### What is required
Range to output from the entries below: the line containing "for name, (base, spread)" through the line containing "drawn = base". Set it down exactly, ends included, nothing else.

### Information given
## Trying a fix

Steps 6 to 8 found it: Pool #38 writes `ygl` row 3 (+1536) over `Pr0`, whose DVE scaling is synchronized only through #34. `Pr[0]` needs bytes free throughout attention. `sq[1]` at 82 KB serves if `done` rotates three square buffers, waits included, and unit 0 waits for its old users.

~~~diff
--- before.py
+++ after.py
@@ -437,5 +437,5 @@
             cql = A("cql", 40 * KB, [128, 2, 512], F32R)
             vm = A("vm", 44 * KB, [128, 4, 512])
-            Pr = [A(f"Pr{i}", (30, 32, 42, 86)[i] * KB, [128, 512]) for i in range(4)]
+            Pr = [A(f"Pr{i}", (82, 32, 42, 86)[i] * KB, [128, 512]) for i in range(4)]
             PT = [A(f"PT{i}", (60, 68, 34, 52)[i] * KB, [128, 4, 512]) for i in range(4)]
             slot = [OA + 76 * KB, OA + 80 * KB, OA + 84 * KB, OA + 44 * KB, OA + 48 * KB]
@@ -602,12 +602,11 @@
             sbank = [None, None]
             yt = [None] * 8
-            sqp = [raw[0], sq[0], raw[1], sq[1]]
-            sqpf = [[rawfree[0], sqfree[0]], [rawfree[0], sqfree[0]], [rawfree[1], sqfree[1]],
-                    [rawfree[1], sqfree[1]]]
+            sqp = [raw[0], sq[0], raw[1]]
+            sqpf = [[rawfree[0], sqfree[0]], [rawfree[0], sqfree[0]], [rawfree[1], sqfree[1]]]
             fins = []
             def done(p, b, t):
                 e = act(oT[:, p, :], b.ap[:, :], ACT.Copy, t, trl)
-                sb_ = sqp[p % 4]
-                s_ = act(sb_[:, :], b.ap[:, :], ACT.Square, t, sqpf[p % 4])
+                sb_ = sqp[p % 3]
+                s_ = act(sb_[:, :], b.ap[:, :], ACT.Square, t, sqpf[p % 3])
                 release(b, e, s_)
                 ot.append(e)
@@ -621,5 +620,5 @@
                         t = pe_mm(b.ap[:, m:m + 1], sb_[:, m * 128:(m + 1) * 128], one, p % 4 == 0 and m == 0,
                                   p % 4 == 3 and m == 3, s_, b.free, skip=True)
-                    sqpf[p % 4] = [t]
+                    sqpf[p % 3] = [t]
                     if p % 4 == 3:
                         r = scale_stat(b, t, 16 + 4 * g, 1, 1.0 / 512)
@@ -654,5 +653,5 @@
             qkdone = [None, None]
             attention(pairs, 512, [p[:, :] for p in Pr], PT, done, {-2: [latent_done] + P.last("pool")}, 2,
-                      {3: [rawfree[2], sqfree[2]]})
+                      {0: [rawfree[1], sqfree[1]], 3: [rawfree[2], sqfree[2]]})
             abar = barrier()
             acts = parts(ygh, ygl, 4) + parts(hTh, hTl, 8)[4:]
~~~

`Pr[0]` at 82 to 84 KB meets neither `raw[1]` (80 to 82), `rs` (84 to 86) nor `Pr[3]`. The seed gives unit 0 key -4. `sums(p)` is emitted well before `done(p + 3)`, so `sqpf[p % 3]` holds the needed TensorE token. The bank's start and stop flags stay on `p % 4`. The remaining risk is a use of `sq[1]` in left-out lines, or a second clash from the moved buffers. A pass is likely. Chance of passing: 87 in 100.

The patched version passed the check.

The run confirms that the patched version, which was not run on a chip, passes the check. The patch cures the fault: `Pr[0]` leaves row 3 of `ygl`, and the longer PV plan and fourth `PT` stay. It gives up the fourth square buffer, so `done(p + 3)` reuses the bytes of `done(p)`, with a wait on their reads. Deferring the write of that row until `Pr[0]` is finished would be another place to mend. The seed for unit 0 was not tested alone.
---
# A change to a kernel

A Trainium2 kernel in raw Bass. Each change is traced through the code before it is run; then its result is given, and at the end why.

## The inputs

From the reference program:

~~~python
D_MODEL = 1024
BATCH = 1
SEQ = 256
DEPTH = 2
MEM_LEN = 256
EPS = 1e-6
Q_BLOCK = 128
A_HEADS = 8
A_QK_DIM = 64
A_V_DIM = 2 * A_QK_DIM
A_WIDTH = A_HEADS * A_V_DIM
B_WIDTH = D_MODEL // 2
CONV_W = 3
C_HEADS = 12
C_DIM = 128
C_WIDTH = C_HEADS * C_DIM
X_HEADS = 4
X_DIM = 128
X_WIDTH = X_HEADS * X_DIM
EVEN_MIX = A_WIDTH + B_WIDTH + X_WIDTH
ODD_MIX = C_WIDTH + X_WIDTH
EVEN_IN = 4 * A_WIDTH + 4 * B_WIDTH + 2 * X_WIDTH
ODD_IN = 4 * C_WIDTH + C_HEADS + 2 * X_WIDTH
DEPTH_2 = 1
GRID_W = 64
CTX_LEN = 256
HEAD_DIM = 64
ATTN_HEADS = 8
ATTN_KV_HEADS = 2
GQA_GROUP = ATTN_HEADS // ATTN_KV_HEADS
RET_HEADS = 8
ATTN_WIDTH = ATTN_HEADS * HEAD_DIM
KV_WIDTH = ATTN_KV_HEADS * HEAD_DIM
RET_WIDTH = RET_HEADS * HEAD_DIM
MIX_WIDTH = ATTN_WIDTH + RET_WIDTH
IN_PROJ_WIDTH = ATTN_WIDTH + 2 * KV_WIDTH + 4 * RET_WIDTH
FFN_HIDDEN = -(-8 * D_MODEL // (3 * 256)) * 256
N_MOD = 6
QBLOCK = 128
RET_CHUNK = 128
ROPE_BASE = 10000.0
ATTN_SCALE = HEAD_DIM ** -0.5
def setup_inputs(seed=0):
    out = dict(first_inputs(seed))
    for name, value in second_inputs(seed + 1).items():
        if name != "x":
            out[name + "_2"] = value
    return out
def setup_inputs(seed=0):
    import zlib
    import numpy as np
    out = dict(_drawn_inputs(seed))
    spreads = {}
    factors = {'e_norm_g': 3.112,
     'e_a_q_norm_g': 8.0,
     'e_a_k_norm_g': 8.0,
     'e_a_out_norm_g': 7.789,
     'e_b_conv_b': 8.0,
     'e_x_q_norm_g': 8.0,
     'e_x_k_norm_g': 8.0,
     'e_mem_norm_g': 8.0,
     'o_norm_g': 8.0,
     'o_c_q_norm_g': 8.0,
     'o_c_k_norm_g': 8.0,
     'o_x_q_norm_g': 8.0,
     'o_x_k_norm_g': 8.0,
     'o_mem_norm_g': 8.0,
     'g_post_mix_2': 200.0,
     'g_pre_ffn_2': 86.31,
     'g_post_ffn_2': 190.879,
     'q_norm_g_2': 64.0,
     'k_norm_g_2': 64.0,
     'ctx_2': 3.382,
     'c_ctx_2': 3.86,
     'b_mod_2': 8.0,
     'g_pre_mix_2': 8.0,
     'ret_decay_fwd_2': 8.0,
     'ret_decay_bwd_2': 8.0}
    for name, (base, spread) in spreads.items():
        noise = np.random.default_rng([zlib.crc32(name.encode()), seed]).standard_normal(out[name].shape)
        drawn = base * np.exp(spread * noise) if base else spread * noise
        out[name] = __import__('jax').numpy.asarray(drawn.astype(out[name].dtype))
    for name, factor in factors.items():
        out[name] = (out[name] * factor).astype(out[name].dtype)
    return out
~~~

### Written response
    for name, (base, spread) in spreads.items():
        noise = np.random.default_rng([zlib.crc32(name.encode()), seed]).standard_normal(out[name].shape)
        drawn = base * np.exp(spread * noise) if base else spread * noise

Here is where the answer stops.